### Exercise instructions
Throughout the material below, tally the lines containing "chance" and give the total with no accompanying text.
>>
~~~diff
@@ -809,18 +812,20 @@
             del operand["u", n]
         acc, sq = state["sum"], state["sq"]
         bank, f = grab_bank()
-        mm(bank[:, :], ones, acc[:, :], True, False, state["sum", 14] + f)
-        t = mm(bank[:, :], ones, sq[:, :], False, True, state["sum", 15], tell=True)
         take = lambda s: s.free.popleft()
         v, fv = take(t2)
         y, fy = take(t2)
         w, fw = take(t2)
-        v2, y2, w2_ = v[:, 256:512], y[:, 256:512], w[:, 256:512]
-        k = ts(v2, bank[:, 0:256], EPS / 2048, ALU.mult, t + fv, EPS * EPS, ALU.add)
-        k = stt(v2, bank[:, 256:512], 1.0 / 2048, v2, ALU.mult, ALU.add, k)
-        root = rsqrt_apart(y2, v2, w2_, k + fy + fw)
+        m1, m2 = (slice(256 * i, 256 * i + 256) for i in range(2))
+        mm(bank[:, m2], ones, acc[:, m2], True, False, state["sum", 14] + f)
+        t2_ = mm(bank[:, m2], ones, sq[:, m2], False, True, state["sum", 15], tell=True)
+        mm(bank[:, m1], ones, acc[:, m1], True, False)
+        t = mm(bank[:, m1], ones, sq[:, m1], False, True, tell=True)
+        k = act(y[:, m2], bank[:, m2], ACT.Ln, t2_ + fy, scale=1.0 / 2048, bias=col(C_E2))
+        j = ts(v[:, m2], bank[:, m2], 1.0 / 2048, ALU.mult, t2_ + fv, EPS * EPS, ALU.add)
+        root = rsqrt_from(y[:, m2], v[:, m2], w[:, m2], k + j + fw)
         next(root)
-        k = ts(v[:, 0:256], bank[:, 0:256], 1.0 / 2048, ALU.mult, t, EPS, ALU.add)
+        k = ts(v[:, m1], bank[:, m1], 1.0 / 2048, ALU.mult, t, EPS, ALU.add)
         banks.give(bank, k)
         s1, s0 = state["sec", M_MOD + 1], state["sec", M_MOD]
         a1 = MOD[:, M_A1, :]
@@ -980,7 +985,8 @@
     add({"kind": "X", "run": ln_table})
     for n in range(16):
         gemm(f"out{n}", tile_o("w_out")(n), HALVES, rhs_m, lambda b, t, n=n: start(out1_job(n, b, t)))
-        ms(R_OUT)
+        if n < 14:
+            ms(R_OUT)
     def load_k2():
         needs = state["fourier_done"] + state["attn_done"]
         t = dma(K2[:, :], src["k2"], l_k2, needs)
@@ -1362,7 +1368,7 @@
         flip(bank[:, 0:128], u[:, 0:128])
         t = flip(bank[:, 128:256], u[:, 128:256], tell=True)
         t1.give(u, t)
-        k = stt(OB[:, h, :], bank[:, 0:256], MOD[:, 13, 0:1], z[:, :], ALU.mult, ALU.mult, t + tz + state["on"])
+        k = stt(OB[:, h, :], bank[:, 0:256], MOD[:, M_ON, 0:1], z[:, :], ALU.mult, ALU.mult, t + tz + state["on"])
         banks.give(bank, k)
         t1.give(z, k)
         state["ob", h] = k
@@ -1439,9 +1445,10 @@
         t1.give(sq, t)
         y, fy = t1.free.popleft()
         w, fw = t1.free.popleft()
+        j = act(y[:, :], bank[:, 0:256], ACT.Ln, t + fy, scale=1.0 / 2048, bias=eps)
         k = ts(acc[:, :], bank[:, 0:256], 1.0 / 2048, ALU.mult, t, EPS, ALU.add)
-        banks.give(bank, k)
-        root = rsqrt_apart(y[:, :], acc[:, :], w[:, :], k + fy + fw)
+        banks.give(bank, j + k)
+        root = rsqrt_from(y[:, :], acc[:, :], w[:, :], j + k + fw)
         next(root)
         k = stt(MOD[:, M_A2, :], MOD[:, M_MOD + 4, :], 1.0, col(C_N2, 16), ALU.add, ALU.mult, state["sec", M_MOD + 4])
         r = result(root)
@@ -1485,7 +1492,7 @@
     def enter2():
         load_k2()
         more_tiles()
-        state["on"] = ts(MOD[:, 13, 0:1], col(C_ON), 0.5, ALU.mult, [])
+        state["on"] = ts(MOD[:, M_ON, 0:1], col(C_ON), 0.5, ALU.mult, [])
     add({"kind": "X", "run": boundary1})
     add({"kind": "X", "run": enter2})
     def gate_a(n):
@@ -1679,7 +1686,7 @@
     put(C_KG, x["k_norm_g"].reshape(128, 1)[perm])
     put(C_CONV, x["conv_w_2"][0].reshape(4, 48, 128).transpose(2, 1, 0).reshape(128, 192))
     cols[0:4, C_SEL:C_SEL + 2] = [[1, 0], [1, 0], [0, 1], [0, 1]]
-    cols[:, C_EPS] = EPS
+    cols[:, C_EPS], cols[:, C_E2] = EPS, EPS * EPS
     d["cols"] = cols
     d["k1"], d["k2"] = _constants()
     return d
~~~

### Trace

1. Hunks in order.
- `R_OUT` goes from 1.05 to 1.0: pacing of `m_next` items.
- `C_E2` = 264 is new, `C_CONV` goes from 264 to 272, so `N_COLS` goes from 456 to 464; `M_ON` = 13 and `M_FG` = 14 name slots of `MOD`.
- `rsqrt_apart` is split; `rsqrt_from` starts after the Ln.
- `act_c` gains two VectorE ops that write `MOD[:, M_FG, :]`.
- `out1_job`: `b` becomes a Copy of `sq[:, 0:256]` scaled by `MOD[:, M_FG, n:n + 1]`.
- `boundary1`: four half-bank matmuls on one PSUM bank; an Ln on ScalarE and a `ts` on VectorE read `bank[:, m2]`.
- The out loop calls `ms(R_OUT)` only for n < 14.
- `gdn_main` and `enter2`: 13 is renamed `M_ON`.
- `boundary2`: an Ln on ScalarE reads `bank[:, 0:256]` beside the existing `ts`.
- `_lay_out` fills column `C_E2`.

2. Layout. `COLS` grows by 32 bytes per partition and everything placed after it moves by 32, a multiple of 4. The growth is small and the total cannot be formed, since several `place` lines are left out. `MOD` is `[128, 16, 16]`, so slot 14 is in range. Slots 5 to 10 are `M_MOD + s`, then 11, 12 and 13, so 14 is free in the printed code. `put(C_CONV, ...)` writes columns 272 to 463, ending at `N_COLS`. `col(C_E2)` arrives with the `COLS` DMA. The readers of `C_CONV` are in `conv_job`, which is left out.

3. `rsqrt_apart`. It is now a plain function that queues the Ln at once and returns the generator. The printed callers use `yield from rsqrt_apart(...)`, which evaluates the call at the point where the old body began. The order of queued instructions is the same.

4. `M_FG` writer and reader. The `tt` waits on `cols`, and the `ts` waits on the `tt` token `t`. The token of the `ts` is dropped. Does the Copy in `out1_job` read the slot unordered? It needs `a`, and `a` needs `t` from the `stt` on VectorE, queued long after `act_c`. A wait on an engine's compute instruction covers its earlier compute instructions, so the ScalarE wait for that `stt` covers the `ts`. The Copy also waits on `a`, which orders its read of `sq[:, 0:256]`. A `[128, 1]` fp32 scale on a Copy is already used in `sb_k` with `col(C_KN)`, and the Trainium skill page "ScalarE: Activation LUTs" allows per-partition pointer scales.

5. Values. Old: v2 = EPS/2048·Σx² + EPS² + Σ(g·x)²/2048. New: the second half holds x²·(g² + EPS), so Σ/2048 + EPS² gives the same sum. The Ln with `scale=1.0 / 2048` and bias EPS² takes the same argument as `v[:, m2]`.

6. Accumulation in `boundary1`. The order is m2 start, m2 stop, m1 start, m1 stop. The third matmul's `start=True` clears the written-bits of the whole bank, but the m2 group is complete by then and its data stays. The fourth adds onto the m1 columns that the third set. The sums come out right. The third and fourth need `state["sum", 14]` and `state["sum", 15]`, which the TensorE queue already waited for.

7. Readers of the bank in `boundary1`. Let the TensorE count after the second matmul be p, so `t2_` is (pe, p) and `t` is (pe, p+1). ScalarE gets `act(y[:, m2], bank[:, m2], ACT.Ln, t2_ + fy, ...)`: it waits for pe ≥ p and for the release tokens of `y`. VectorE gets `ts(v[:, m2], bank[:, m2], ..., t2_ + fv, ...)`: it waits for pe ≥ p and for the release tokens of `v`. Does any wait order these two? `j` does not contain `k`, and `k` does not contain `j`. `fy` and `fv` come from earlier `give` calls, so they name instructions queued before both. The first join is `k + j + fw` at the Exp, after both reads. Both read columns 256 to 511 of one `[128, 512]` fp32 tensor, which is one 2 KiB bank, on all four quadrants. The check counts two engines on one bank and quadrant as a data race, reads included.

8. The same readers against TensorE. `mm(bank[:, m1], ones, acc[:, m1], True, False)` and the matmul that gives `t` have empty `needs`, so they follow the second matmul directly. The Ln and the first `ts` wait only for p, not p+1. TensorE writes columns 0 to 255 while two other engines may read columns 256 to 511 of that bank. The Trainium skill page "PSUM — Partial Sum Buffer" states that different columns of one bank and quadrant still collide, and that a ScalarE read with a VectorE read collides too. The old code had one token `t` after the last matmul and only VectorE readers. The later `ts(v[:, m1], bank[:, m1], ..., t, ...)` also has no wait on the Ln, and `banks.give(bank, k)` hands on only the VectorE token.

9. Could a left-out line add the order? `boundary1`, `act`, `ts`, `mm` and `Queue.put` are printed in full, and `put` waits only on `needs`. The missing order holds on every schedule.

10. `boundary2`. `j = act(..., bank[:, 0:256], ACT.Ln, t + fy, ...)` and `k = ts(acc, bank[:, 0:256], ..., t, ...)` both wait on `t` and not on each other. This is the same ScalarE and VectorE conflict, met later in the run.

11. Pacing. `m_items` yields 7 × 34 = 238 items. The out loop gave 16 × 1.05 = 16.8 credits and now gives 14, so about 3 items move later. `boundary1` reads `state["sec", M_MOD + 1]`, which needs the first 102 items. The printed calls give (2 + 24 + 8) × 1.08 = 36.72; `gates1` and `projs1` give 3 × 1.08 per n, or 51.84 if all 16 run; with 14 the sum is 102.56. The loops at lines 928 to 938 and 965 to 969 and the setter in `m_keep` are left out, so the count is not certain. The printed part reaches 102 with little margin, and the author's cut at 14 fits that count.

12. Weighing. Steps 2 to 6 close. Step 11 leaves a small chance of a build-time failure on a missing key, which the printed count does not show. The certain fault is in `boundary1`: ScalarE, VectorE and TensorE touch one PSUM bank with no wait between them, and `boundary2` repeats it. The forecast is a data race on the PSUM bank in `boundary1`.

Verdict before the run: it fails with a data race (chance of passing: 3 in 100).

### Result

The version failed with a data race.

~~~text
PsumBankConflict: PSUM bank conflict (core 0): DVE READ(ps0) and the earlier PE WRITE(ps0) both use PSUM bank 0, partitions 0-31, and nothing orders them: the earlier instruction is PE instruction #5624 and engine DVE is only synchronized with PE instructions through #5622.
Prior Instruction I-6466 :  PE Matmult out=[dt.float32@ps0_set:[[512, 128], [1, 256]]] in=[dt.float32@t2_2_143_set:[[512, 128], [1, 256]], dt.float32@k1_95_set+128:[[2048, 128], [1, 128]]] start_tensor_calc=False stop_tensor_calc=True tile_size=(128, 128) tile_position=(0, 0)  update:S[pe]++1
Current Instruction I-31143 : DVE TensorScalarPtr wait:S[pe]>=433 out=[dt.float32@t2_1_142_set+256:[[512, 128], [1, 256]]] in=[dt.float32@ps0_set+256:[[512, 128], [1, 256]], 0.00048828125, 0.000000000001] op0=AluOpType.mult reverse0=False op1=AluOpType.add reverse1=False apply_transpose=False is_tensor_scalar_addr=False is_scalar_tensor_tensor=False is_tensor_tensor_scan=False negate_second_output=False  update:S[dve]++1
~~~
<<
>>
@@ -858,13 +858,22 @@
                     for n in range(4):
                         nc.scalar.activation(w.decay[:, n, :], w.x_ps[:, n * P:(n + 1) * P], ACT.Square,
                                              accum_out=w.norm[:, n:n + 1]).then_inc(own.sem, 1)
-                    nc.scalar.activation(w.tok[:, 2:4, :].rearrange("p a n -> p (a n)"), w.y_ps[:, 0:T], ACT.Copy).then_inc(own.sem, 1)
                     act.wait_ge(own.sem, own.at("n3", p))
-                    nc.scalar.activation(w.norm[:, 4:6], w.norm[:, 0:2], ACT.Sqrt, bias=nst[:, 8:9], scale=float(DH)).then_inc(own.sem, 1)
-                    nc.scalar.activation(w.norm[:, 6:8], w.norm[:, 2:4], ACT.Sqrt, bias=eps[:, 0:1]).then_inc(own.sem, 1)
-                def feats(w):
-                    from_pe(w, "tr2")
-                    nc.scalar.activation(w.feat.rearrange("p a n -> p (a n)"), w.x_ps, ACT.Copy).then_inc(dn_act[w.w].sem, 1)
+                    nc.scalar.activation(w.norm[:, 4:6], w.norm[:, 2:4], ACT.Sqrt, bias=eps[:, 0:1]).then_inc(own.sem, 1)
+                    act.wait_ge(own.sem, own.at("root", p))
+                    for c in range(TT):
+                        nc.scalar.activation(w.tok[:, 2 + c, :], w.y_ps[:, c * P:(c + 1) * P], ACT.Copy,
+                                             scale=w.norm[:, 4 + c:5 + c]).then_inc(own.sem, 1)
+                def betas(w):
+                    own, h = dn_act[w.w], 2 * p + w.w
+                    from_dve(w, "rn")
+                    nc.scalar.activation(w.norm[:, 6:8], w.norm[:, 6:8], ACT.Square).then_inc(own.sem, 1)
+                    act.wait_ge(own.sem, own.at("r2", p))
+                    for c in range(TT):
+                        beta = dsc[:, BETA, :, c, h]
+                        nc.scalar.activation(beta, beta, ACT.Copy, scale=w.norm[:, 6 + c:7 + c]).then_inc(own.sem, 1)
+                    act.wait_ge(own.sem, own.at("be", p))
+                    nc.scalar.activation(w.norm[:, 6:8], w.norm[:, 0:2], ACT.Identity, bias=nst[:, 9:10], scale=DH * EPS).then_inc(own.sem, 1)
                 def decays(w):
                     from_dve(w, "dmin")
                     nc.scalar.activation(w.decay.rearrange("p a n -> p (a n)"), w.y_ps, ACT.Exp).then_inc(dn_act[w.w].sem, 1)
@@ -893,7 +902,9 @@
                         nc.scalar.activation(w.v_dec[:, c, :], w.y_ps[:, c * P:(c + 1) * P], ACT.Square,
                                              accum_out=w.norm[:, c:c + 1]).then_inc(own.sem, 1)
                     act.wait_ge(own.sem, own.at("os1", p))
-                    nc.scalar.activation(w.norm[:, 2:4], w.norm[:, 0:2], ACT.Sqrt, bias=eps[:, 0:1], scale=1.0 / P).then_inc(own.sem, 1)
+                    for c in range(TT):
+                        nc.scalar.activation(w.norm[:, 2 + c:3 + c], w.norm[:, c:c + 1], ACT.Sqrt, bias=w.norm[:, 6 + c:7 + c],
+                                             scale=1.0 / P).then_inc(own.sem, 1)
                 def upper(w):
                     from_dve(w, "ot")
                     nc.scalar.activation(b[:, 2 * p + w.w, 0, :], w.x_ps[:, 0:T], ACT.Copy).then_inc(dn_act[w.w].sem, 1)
<<
### Exercise result
2